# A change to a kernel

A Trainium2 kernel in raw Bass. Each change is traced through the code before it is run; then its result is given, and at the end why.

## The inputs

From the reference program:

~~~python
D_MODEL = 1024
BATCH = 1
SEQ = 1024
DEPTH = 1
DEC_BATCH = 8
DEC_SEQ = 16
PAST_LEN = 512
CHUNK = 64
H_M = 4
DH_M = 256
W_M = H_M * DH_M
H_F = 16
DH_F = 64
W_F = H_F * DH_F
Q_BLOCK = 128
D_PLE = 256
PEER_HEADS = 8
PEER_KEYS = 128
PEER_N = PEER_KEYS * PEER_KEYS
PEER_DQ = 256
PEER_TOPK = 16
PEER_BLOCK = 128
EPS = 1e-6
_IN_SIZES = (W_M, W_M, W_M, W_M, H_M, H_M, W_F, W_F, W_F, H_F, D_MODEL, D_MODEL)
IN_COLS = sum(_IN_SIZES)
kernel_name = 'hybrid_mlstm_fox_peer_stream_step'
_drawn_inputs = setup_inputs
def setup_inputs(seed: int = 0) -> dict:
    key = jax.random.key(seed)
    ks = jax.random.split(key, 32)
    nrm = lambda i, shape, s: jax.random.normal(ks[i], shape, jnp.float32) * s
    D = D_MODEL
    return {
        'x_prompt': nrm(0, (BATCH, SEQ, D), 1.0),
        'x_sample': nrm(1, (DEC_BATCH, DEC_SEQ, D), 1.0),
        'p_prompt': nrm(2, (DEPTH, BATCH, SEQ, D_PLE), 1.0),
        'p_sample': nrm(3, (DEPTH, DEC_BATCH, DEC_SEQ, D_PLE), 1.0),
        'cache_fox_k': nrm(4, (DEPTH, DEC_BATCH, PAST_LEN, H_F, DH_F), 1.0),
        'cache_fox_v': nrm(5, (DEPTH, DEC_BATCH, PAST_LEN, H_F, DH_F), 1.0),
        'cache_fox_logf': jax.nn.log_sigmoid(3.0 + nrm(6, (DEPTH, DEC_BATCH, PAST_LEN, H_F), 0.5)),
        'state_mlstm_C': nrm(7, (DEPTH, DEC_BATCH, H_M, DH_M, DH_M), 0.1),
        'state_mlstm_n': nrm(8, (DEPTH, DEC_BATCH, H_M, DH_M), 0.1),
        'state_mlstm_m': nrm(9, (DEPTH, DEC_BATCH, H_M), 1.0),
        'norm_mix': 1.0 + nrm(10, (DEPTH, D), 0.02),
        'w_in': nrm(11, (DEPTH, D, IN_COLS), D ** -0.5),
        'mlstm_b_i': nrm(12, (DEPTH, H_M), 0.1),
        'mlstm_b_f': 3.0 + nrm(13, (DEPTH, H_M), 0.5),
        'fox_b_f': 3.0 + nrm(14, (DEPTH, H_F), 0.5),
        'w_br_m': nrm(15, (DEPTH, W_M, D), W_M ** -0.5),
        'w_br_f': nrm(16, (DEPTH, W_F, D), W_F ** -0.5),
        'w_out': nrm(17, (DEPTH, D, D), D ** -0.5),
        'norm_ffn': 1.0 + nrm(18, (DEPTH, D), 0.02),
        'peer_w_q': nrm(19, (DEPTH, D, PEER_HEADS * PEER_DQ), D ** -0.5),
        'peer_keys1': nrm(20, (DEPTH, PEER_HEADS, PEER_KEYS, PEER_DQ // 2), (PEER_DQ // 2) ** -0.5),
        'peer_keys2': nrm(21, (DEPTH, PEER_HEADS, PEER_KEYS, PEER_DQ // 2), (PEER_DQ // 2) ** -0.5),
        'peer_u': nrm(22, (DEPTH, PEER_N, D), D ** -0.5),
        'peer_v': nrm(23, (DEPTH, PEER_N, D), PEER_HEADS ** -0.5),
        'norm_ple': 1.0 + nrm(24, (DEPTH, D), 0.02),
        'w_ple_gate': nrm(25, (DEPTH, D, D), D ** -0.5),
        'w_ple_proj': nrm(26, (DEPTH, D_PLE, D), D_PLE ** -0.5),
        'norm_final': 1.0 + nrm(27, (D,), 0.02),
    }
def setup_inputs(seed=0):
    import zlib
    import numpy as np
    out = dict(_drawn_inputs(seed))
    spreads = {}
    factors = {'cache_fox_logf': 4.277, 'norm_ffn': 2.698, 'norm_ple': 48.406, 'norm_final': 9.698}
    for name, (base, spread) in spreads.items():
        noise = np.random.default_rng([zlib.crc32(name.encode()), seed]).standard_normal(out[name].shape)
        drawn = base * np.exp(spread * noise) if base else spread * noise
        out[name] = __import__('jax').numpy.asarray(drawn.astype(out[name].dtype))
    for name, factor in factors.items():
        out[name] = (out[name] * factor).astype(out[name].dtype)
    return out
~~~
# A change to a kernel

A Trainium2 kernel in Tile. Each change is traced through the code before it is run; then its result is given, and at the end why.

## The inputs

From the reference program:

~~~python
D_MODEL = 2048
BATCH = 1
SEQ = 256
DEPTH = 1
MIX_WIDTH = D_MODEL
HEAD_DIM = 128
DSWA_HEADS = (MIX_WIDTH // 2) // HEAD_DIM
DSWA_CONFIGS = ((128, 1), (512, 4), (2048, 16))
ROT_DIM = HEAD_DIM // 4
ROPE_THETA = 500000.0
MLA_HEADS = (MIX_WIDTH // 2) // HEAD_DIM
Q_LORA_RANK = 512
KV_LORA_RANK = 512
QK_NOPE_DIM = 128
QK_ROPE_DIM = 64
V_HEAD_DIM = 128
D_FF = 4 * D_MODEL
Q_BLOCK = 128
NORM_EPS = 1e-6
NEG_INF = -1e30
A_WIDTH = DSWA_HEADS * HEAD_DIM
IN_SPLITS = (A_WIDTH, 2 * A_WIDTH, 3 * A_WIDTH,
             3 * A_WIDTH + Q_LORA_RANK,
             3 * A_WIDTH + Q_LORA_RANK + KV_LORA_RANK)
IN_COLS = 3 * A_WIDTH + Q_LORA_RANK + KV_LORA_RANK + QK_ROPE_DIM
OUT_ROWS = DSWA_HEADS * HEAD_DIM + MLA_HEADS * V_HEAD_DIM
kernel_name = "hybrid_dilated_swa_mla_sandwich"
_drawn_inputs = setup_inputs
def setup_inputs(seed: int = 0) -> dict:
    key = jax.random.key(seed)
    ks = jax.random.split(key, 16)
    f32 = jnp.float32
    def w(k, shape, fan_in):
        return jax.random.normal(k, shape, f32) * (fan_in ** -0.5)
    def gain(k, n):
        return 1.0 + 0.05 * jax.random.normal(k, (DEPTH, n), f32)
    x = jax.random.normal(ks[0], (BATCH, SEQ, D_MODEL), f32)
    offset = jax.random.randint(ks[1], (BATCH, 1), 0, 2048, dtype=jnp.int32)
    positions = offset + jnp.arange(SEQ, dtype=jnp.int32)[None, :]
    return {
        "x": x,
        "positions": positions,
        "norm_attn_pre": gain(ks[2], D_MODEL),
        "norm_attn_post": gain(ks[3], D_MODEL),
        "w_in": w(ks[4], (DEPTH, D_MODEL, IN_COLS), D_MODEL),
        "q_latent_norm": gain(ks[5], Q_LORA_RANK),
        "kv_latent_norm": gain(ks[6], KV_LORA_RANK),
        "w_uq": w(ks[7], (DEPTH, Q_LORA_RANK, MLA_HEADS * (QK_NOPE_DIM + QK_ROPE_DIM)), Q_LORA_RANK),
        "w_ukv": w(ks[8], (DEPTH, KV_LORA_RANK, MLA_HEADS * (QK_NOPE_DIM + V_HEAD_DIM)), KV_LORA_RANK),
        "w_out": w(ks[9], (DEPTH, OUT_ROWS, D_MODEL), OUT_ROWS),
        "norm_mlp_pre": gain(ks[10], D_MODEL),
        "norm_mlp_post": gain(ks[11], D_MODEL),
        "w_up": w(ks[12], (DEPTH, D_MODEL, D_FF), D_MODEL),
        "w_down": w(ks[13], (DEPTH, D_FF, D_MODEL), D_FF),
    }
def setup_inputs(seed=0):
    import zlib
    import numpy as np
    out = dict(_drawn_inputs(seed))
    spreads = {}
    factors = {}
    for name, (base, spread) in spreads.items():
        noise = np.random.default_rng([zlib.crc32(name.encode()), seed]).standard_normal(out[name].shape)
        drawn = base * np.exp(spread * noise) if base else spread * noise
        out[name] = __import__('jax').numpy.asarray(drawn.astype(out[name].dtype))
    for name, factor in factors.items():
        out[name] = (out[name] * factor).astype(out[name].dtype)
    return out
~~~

Exercise prompt:
Look for the word "given" in the listing above, and copy every line where you find it.

Exercise response:
A Trainium2 kernel in raw Bass. Each change is traced through the code before it is run; then its result is given, and at the end why.
A Trainium2 kernel in Tile. Each change is traced through the code before it is run; then its result is given, and at the end why.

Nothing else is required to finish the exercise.